Exercise objective
With the first line below as the start and the line containing "## What was changed" as the end, copy every line between them exactly, ends included.

Raw data

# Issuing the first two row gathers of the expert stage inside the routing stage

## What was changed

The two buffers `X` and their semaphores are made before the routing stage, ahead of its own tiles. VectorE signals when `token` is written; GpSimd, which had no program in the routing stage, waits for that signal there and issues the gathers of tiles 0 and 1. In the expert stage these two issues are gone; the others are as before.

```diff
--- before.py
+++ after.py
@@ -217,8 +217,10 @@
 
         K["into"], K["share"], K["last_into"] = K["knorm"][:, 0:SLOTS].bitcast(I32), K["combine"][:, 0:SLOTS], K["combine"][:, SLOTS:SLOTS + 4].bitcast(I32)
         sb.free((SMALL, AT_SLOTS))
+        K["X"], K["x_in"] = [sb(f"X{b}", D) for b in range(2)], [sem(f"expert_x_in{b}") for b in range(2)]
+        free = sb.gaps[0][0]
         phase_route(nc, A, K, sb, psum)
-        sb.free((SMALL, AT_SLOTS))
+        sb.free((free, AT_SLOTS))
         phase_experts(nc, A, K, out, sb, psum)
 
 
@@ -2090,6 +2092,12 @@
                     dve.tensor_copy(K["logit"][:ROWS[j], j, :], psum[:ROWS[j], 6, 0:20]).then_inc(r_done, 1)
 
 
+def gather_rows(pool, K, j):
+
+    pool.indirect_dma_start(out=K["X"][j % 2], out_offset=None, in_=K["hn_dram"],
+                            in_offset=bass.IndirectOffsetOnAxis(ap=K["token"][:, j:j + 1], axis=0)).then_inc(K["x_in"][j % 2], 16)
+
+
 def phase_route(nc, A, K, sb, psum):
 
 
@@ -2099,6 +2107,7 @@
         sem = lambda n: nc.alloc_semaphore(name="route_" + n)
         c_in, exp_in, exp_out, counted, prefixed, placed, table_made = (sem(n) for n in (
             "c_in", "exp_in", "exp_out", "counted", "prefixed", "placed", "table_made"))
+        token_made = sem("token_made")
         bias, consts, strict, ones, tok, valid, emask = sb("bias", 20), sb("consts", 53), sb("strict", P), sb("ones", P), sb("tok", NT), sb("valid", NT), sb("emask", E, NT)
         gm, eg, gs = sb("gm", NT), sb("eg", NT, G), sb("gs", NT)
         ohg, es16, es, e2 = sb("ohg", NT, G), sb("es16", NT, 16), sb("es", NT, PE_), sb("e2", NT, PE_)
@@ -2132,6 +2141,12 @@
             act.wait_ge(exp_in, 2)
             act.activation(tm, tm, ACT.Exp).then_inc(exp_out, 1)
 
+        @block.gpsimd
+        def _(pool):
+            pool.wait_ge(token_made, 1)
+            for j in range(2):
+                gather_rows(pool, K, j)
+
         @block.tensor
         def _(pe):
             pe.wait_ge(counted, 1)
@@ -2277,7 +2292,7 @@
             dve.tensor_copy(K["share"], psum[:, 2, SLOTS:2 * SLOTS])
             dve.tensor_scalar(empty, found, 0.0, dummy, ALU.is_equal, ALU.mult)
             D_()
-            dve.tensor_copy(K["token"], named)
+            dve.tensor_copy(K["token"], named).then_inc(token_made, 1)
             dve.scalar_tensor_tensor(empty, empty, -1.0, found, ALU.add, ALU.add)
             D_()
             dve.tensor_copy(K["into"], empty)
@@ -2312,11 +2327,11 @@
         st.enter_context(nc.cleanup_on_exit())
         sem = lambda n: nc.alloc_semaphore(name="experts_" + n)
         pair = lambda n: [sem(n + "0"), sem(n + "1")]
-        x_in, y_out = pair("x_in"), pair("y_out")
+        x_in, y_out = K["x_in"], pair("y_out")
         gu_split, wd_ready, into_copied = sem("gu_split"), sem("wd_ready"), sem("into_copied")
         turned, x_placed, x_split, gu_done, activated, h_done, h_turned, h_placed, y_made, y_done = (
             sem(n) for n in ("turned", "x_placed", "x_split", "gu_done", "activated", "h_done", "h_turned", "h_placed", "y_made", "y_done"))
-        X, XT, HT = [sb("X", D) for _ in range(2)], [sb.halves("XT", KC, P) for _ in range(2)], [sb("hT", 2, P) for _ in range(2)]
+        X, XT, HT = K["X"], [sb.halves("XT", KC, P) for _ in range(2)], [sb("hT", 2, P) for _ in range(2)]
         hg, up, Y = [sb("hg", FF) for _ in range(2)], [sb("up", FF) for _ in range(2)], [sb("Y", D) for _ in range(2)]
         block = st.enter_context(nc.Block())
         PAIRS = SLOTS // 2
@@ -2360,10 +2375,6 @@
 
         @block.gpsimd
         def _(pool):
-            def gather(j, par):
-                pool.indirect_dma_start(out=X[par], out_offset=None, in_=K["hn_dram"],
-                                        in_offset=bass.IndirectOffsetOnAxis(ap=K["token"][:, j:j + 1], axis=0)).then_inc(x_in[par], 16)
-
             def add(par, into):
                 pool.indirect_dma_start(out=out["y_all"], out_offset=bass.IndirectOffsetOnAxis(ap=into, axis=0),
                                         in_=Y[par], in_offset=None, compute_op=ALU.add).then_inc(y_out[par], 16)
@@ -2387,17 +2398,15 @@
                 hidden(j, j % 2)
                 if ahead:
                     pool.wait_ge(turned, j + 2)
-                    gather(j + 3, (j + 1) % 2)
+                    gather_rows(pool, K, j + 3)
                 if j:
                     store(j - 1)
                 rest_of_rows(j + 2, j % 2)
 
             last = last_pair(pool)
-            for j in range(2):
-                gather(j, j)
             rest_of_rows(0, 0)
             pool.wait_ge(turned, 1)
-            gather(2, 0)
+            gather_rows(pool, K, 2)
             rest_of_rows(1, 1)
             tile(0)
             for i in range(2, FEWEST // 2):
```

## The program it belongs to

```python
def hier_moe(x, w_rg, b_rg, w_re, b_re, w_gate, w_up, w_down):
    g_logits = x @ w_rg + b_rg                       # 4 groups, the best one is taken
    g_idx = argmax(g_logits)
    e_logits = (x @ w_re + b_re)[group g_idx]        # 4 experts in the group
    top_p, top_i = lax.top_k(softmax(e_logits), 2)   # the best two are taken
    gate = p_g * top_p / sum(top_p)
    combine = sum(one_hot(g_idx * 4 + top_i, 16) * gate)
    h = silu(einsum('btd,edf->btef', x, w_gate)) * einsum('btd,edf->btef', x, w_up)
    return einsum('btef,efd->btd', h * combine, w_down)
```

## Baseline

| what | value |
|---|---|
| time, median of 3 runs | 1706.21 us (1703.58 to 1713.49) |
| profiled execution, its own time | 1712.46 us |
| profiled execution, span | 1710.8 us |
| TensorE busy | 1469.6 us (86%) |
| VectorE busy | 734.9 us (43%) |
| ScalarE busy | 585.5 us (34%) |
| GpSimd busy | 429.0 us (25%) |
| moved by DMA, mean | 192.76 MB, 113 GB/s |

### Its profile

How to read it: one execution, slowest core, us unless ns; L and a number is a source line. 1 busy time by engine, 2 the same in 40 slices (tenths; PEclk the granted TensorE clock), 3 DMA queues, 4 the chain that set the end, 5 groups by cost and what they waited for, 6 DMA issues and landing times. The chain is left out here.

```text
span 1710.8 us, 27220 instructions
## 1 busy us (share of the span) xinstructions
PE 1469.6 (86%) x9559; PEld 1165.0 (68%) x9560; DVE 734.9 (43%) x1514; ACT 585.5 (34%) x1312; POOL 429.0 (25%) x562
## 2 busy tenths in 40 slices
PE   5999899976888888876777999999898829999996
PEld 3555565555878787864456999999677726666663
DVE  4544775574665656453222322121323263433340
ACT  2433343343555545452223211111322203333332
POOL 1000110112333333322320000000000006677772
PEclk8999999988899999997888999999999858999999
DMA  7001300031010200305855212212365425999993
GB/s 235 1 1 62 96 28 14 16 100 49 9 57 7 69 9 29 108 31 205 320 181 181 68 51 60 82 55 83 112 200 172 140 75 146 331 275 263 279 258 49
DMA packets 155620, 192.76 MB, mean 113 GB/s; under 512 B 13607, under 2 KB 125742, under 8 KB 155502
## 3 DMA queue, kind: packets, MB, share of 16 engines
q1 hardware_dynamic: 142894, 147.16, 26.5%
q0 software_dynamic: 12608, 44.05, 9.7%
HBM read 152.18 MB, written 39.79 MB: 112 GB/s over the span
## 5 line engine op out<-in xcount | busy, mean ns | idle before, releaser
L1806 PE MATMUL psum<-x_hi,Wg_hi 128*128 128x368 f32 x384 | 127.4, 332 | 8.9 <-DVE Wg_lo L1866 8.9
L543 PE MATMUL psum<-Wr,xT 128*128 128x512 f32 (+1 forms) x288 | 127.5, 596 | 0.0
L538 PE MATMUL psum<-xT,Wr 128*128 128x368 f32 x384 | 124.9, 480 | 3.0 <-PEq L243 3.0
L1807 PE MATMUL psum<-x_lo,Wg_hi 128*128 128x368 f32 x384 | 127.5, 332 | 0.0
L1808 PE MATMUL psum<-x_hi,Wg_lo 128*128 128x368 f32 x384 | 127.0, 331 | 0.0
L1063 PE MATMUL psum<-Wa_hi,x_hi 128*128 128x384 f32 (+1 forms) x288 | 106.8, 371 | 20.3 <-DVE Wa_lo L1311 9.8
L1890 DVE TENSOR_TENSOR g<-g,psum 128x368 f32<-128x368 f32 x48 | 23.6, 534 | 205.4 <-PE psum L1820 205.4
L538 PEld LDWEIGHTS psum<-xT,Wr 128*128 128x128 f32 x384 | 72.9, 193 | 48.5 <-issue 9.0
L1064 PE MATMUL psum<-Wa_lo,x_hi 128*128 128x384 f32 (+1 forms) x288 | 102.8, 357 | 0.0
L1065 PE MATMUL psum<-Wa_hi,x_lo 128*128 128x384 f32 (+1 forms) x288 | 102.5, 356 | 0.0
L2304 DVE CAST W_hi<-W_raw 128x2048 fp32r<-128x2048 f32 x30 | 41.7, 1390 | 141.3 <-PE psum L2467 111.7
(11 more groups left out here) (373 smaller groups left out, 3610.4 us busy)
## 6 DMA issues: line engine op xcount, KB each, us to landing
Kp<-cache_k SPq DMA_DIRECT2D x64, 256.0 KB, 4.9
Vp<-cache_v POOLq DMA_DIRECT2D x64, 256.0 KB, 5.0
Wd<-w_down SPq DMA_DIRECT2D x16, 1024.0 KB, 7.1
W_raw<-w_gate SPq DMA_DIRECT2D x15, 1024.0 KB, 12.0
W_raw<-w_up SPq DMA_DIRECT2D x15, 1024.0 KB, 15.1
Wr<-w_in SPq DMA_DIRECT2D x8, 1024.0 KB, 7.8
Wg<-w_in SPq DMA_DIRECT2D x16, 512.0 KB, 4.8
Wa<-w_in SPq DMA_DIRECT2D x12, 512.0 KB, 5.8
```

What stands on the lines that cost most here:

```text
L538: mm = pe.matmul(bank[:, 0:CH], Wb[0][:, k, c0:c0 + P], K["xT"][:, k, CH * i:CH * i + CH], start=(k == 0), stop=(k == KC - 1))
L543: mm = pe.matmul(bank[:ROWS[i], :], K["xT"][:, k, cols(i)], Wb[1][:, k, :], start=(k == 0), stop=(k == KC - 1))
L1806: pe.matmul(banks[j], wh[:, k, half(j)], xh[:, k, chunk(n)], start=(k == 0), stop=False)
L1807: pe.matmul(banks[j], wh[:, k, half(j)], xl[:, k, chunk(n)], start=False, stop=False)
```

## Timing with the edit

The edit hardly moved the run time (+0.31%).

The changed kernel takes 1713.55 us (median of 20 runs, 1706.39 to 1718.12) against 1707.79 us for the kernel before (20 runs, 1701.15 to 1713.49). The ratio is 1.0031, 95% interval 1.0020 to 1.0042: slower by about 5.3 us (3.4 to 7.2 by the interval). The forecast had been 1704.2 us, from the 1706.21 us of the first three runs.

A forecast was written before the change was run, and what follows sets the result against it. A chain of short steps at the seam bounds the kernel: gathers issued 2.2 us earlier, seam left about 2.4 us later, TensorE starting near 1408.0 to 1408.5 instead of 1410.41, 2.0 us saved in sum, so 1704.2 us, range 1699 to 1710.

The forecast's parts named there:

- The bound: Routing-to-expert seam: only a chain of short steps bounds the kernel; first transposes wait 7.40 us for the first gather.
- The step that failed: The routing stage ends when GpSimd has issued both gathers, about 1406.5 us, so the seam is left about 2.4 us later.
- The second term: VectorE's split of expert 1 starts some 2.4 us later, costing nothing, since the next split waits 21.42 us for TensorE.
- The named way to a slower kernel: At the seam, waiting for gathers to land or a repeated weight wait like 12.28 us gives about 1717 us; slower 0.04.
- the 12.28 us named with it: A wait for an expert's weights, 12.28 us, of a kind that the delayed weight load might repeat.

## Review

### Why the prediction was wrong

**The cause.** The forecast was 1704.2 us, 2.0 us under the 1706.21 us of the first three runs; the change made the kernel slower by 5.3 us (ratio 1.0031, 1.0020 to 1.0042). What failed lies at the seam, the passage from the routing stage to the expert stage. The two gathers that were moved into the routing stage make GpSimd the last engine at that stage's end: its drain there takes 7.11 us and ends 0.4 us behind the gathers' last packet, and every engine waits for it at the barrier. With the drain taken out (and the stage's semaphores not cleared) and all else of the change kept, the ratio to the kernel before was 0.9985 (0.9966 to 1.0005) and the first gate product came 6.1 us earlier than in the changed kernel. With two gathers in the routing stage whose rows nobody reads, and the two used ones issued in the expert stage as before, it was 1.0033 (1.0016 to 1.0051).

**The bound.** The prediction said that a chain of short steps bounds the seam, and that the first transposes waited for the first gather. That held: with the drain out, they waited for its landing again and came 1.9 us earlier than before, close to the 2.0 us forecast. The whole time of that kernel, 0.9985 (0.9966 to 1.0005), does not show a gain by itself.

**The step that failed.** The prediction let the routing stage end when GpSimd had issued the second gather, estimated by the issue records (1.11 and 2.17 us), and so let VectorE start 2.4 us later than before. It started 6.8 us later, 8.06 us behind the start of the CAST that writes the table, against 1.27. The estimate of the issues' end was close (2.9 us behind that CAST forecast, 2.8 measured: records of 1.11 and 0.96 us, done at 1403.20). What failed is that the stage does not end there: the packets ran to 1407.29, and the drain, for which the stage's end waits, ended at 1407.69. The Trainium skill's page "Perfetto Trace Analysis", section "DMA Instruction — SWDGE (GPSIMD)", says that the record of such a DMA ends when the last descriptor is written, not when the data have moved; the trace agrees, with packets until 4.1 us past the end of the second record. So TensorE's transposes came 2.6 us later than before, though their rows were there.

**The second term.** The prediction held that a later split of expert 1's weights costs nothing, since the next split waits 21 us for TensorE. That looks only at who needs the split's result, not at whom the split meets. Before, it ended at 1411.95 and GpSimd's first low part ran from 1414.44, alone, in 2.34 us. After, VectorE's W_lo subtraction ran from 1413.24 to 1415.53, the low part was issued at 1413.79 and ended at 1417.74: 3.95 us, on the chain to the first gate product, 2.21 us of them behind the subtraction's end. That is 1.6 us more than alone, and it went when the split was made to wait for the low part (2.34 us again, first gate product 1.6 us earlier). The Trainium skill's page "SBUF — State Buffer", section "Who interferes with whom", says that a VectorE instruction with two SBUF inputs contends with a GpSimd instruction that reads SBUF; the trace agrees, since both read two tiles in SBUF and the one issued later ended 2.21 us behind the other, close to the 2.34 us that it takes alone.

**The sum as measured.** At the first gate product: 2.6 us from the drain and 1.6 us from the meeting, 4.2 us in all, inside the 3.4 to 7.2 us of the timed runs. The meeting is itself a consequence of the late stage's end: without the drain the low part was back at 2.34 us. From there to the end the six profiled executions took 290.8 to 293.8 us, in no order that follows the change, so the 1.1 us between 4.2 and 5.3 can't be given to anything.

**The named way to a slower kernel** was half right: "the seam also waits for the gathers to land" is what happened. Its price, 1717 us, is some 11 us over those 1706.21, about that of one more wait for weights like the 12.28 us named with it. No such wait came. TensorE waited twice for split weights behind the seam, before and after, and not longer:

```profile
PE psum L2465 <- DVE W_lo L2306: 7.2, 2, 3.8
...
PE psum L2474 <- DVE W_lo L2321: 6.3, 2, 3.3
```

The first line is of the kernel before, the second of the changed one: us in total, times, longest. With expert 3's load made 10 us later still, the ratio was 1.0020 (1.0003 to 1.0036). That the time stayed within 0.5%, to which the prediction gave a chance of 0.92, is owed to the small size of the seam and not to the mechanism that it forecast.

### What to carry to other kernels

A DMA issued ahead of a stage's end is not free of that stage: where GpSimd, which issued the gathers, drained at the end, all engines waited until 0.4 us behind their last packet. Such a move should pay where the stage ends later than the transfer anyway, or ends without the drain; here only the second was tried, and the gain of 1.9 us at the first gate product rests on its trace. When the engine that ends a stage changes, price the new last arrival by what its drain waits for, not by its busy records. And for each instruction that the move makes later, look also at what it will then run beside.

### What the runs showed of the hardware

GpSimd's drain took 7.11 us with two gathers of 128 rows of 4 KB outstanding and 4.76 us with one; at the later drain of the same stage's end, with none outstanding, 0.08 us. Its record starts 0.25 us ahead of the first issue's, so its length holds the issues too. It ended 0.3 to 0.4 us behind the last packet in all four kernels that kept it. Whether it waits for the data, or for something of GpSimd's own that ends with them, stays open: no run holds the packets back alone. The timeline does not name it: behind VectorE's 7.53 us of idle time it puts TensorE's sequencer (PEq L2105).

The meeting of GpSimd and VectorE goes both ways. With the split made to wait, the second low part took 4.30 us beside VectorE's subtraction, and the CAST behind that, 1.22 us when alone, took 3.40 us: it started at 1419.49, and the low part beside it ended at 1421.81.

Exercise response
# Issuing the first two row gathers of the expert stage inside the routing stage

## What was changed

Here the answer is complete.